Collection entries
---
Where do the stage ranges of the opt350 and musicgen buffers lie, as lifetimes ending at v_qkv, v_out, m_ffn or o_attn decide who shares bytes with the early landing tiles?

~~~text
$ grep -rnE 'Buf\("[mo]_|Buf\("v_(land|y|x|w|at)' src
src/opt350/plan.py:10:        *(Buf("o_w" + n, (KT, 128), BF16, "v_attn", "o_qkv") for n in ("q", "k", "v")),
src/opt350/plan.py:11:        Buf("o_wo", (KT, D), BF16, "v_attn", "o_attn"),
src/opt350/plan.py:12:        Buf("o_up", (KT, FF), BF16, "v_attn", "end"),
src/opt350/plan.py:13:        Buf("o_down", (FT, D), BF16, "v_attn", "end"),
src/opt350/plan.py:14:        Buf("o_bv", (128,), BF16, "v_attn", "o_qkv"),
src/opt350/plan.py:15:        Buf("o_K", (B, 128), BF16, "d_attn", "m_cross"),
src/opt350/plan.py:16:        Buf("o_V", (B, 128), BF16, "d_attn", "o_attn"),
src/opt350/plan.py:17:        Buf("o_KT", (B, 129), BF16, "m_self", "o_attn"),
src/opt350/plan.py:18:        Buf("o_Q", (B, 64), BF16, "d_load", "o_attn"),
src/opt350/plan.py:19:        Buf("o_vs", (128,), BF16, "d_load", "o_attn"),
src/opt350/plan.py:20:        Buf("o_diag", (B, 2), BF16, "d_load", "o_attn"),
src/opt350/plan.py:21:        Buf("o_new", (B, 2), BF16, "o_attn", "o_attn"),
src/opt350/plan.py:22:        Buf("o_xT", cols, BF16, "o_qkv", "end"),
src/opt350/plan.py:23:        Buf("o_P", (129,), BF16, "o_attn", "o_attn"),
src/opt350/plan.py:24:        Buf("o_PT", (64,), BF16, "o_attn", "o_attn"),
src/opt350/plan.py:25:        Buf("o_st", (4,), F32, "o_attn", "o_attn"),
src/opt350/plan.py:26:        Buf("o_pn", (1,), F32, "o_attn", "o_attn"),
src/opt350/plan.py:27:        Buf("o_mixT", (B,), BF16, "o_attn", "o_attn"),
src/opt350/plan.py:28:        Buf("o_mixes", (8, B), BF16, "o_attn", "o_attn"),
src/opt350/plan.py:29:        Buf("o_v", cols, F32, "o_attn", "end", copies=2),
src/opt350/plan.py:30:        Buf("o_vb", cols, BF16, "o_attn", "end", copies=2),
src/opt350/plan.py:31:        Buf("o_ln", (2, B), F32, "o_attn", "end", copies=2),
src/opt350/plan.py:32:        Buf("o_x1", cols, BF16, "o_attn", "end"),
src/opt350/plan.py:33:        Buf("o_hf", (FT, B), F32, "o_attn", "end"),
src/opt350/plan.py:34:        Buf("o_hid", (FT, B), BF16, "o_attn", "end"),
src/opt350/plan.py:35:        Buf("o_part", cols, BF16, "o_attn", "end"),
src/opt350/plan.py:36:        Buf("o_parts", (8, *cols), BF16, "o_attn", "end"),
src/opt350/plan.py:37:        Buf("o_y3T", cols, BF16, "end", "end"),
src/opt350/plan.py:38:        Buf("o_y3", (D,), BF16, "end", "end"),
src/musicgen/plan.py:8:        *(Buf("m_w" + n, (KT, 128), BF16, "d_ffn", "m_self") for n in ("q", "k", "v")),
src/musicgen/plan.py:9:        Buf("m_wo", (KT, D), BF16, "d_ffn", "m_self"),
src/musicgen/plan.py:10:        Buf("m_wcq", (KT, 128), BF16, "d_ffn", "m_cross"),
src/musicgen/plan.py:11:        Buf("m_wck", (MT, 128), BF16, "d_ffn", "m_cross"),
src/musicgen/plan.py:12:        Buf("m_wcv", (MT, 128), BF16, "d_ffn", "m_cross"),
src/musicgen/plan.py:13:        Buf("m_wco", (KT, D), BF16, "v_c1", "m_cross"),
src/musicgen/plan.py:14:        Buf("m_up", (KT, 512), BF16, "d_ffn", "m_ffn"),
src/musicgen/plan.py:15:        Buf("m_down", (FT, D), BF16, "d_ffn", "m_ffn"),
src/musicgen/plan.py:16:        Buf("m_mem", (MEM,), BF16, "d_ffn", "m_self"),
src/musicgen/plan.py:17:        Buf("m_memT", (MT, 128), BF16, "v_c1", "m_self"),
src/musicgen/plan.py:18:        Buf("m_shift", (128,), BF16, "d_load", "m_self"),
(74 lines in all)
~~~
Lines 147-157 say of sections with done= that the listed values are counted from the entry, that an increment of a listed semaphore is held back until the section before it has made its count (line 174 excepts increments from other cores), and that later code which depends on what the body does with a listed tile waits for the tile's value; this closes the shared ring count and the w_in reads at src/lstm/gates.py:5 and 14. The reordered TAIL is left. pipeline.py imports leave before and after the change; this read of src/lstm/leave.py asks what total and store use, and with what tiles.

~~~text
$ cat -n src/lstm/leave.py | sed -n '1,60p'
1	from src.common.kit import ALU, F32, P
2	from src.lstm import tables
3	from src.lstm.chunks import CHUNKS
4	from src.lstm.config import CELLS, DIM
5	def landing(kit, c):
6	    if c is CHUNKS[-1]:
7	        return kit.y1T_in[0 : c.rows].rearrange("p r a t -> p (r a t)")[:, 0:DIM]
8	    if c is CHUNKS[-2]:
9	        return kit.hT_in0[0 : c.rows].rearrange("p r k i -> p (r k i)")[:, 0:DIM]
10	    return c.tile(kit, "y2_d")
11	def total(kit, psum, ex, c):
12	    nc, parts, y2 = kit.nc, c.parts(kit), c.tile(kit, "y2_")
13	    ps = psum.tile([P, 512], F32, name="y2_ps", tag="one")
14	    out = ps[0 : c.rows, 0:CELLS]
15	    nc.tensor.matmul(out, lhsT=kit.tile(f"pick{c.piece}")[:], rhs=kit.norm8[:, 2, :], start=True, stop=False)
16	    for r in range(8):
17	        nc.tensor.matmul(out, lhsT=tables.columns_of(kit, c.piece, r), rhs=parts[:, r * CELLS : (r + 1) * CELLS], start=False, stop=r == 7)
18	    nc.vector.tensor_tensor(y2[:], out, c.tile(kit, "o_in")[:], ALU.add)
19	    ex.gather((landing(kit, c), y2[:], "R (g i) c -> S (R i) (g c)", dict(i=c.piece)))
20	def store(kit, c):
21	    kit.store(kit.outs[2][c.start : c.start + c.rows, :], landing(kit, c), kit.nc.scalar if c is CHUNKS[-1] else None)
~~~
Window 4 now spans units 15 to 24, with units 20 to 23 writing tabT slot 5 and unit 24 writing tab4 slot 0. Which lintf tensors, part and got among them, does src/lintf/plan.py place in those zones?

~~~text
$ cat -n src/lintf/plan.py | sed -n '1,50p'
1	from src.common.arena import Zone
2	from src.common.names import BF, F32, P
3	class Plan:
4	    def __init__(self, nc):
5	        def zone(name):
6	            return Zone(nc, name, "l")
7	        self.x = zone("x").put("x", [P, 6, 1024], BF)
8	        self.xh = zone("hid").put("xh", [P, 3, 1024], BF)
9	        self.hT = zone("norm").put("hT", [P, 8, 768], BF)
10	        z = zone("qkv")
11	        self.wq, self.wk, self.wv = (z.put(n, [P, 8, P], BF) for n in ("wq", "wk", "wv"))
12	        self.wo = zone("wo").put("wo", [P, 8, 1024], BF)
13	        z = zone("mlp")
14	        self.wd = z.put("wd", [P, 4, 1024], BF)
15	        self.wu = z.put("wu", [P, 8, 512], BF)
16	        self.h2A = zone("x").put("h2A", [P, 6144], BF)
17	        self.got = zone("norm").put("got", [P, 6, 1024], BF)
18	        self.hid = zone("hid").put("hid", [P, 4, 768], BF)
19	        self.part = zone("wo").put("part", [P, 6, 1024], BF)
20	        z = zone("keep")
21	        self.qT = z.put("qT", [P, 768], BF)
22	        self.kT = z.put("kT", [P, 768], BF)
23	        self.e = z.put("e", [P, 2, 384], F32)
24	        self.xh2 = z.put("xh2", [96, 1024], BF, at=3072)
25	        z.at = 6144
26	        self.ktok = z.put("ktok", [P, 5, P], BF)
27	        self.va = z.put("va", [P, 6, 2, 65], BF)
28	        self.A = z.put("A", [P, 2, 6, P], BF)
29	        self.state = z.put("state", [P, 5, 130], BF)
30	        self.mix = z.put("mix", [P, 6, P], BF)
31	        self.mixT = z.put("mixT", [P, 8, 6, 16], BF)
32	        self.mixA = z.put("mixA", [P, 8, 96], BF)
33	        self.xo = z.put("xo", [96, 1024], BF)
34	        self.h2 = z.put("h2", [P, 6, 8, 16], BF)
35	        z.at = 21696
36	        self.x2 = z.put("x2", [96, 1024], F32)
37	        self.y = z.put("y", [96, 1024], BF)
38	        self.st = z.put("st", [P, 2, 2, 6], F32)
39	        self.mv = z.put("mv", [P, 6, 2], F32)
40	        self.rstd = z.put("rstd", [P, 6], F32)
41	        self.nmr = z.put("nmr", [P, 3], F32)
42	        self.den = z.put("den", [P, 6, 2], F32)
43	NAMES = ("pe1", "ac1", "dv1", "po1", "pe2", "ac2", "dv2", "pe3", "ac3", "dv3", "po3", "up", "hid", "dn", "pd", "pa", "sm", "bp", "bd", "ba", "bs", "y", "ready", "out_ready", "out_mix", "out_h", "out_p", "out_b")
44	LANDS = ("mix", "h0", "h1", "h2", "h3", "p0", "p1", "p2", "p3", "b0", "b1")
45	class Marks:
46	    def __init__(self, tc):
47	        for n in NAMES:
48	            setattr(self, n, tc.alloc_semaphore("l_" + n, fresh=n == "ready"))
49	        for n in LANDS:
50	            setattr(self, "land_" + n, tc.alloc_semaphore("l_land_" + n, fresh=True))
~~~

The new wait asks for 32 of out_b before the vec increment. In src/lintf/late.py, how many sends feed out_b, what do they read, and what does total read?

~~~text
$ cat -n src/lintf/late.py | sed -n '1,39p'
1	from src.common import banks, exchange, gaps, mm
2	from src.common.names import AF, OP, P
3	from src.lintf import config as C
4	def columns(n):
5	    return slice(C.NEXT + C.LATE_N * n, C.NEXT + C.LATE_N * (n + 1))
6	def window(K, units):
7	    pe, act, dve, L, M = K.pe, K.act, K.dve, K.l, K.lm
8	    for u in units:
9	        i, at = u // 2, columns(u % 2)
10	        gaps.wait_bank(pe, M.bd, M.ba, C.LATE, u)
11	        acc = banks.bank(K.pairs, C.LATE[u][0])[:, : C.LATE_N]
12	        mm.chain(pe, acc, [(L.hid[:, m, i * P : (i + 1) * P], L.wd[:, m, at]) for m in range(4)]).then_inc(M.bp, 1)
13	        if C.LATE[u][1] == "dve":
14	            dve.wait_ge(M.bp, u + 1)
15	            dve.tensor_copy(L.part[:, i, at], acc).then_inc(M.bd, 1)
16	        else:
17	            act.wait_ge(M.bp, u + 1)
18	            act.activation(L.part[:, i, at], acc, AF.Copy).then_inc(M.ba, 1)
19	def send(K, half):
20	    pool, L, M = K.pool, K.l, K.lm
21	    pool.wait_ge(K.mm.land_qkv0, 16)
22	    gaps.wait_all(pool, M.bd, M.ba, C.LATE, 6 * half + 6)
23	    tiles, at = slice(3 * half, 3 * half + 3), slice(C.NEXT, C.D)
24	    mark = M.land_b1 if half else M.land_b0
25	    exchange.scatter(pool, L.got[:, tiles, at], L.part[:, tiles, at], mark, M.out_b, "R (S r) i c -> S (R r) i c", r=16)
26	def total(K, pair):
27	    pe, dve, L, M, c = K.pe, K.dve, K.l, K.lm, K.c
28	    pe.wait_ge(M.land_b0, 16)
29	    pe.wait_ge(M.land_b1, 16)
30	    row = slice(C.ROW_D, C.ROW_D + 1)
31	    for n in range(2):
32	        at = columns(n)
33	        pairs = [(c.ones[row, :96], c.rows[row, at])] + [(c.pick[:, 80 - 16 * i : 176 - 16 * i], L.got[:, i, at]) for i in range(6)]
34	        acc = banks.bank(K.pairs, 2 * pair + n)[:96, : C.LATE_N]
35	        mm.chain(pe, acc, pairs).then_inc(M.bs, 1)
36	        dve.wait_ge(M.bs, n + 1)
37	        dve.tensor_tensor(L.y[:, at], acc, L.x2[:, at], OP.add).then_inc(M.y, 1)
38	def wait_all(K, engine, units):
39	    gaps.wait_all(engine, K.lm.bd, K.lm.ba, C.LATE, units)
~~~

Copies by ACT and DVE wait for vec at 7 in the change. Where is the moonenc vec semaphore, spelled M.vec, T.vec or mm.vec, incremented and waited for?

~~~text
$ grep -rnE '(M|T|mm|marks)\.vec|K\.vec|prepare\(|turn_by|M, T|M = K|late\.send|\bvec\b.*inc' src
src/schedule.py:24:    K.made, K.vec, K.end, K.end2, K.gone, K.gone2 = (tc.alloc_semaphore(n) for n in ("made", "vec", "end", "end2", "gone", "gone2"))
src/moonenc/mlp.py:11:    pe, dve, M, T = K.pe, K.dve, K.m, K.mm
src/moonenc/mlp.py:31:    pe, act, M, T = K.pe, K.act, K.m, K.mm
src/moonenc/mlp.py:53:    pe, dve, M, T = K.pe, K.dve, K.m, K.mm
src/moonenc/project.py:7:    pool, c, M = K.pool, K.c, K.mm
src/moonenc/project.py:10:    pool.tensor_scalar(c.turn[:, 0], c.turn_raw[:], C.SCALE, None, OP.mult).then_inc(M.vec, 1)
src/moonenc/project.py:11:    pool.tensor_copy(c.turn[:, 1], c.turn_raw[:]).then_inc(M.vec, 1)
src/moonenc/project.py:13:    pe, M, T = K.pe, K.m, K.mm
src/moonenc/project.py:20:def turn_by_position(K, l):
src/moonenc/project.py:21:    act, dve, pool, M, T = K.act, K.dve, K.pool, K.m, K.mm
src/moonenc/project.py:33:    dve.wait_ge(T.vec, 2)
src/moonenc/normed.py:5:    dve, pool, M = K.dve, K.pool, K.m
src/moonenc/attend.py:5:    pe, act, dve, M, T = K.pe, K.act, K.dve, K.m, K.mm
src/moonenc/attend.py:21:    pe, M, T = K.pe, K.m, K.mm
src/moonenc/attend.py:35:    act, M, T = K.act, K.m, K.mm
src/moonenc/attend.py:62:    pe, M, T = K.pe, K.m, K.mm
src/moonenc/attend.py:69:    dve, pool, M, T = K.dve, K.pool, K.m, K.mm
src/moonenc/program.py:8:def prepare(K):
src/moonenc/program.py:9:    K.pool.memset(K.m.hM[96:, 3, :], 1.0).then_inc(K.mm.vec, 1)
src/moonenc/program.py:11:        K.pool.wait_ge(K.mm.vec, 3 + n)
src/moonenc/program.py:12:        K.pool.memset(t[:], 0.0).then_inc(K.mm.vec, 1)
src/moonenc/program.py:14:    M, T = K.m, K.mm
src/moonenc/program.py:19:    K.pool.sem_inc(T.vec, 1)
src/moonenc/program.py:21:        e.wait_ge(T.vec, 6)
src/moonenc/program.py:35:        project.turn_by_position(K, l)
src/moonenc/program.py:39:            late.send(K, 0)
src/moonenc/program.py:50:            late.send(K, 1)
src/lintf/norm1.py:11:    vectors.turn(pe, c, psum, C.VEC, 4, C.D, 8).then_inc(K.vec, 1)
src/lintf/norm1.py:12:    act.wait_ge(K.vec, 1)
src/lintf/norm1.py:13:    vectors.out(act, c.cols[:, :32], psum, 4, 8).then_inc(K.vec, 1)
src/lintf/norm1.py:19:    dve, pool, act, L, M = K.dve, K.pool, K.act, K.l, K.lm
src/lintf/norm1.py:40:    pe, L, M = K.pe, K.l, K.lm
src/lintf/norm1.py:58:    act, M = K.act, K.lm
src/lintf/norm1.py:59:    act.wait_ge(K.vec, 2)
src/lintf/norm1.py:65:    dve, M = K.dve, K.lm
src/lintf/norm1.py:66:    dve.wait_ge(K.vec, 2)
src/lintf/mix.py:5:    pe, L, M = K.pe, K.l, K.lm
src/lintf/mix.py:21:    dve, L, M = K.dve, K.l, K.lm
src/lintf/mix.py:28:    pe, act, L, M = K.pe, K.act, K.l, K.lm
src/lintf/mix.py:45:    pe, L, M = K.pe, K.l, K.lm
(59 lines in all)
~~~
---
| What is needed |
Among the lines above, show every one that contains the string "False".

| The answer |
15	    nc.tensor.matmul(out, lhsT=kit.tile(f"pick{c.piece}")[:], rhs=kit.norm8[:, 2, :], start=True, stop=False)
17	        nc.tensor.matmul(out, lhsT=tables.columns_of(kit, c.piece, r), rhs=parts[:, r * CELLS : (r + 1) * CELLS], start=False, stop=r == 7)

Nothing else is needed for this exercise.